Throughout the records below, find each line holding "SMALL" and copy it.

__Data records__

------------------------

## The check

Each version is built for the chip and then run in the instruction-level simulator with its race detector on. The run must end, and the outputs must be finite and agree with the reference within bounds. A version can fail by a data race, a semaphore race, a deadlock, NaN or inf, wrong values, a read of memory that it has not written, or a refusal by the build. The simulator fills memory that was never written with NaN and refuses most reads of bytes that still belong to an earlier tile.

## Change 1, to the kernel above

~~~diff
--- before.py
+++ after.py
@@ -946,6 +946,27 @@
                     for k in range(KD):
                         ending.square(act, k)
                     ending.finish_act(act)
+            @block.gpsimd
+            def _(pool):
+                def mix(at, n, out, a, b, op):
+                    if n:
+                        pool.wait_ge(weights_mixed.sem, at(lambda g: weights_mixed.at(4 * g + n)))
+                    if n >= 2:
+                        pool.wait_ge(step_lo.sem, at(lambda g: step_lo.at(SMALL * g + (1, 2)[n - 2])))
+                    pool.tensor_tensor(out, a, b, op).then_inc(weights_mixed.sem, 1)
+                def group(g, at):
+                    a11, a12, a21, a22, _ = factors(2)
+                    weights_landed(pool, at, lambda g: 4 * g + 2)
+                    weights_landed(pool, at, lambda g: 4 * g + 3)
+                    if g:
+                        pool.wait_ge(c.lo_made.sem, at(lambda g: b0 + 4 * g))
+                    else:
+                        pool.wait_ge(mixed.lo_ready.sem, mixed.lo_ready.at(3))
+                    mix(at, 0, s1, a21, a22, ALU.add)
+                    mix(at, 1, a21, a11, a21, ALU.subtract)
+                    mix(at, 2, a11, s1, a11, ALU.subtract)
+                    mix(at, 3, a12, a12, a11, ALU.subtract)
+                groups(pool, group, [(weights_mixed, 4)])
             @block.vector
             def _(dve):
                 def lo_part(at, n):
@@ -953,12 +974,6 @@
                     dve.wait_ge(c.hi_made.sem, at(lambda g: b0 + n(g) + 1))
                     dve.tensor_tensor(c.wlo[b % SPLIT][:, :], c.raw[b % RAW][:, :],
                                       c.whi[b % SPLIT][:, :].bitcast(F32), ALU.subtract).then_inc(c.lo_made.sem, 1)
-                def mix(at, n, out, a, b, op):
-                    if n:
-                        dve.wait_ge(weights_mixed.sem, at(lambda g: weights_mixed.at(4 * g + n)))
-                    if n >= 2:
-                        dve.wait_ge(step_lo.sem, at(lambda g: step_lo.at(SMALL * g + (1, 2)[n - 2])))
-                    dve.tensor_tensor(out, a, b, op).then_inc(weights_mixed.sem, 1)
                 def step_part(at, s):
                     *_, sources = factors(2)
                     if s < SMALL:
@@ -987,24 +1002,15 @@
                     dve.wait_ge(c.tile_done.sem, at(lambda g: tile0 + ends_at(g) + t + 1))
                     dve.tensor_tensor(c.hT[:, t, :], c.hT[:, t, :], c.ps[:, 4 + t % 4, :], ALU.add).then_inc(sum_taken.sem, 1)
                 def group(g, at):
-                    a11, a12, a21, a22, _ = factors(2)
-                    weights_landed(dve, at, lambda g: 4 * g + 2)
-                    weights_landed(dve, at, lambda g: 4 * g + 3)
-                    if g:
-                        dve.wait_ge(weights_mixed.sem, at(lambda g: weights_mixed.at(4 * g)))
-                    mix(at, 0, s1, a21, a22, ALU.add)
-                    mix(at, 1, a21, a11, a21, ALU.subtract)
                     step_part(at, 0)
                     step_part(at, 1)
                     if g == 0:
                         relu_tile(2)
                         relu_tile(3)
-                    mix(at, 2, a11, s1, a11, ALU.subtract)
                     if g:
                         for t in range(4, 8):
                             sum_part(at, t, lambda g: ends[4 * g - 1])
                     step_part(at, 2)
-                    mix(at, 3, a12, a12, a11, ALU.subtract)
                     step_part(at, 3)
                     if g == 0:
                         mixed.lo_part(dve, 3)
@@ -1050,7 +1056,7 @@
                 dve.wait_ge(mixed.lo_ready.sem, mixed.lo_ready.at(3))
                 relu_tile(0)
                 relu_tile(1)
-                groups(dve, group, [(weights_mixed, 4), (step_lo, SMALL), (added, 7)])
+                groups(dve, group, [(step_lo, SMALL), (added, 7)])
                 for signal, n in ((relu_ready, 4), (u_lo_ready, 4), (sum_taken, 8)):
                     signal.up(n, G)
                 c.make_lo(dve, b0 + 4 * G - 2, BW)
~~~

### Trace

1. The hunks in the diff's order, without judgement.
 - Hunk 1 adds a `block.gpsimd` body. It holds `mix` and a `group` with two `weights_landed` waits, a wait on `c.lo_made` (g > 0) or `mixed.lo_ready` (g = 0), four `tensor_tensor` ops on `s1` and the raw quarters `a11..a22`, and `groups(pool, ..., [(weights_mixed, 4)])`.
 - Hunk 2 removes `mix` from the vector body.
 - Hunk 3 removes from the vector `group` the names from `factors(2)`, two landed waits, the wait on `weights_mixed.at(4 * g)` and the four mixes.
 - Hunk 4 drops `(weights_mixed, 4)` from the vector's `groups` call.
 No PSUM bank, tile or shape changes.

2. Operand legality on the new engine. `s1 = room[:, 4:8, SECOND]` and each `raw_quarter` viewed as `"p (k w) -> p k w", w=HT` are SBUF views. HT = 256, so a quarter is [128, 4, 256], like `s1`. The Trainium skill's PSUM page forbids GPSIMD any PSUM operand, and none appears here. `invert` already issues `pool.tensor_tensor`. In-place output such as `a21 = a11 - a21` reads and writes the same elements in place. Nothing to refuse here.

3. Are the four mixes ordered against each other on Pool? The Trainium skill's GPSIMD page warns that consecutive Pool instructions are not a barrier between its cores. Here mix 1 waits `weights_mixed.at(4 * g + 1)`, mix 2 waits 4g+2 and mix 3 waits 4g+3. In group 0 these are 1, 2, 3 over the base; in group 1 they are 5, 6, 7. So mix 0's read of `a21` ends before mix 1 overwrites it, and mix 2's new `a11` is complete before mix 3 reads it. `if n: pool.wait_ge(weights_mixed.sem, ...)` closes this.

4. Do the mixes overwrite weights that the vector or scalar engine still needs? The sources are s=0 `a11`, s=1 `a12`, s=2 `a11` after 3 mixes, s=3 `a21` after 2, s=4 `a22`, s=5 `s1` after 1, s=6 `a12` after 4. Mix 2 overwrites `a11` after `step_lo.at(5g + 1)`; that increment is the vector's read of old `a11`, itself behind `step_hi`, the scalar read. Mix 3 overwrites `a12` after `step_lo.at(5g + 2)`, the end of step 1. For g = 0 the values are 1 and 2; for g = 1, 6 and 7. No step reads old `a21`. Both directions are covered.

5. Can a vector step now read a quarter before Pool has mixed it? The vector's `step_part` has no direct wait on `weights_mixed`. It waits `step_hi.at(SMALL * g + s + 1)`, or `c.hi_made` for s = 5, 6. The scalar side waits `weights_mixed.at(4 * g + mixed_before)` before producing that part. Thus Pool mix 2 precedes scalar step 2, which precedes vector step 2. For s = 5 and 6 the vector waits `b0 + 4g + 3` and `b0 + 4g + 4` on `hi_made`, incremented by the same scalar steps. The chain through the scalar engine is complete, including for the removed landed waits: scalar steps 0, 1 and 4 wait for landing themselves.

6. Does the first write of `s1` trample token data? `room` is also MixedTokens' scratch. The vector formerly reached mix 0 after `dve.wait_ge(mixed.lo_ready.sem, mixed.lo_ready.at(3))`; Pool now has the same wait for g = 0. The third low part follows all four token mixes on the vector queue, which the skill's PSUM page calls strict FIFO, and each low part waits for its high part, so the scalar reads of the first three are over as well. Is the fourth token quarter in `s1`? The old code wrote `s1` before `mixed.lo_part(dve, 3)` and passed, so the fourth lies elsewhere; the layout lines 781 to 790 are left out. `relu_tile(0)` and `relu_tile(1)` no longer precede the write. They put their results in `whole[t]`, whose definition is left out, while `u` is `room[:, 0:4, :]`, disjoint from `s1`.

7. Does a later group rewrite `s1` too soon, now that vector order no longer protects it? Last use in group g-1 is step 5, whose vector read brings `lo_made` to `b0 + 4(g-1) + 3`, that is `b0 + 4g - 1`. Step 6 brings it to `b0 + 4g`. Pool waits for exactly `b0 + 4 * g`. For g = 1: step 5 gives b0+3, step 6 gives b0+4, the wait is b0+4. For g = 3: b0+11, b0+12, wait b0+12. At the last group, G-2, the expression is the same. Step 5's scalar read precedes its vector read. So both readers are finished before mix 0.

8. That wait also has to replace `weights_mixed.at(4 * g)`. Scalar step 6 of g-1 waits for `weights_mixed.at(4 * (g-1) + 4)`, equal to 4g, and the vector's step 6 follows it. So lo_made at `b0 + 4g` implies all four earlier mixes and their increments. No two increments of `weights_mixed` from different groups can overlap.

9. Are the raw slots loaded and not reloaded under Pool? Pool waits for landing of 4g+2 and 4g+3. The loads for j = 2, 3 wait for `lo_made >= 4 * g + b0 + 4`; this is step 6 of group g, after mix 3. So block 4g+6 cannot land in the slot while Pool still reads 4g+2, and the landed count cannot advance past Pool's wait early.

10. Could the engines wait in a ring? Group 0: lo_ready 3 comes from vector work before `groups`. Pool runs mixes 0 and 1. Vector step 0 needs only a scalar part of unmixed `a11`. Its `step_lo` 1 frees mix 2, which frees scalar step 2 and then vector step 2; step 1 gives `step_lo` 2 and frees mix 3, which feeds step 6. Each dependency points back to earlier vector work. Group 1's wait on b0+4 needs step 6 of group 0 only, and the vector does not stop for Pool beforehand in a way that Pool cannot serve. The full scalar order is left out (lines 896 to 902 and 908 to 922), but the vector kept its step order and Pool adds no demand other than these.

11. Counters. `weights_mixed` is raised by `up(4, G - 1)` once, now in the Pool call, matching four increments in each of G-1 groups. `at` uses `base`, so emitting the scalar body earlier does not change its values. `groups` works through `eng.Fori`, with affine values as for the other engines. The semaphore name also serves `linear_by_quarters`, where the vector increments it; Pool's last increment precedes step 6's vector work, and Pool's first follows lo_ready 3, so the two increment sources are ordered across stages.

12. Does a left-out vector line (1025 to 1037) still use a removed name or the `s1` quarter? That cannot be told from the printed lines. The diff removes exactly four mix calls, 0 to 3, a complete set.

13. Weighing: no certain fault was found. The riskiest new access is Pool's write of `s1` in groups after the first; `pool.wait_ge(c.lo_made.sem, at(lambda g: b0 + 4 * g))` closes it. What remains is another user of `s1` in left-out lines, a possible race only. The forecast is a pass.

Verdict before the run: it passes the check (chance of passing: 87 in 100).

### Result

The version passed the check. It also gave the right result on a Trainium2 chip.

------------------------

__Response to this task__
+                        pool.wait_ge(step_lo.sem, at(lambda g: step_lo.at(SMALL * g + (1, 2)[n - 2])))
-                        dve.wait_ge(step_lo.sem, at(lambda g: step_lo.at(SMALL * g + (1, 2)[n - 2])))
                     if s < SMALL:
-                groups(dve, group, [(weights_mixed, 4), (step_lo, SMALL), (added, 7)])
+                groups(dve, group, [(step_lo, SMALL), (added, 7)])
5. Can a vector step now read a quarter before Pool has mixed it? The vector's `step_part` has no direct wait on `weights_mixed`. It waits `step_hi.at(SMALL * g + s + 1)`, or `c.hi_made` for s = 5, 6. The scalar side waits `weights_mixed.at(4 * g + mixed_before)` before producing that part. Thus Pool mix 2 precedes scalar step 2, which precedes vector step 2. For s = 5 and 6 the vector waits `b0 + 4g + 3` and `b0 + 4g + 4` on `hi_made`, incremented by the same scalar steps. The chain through the scalar engine is complete, including for the removed landed waits: scalar steps 0, 1 and 4 wait for landing themselves.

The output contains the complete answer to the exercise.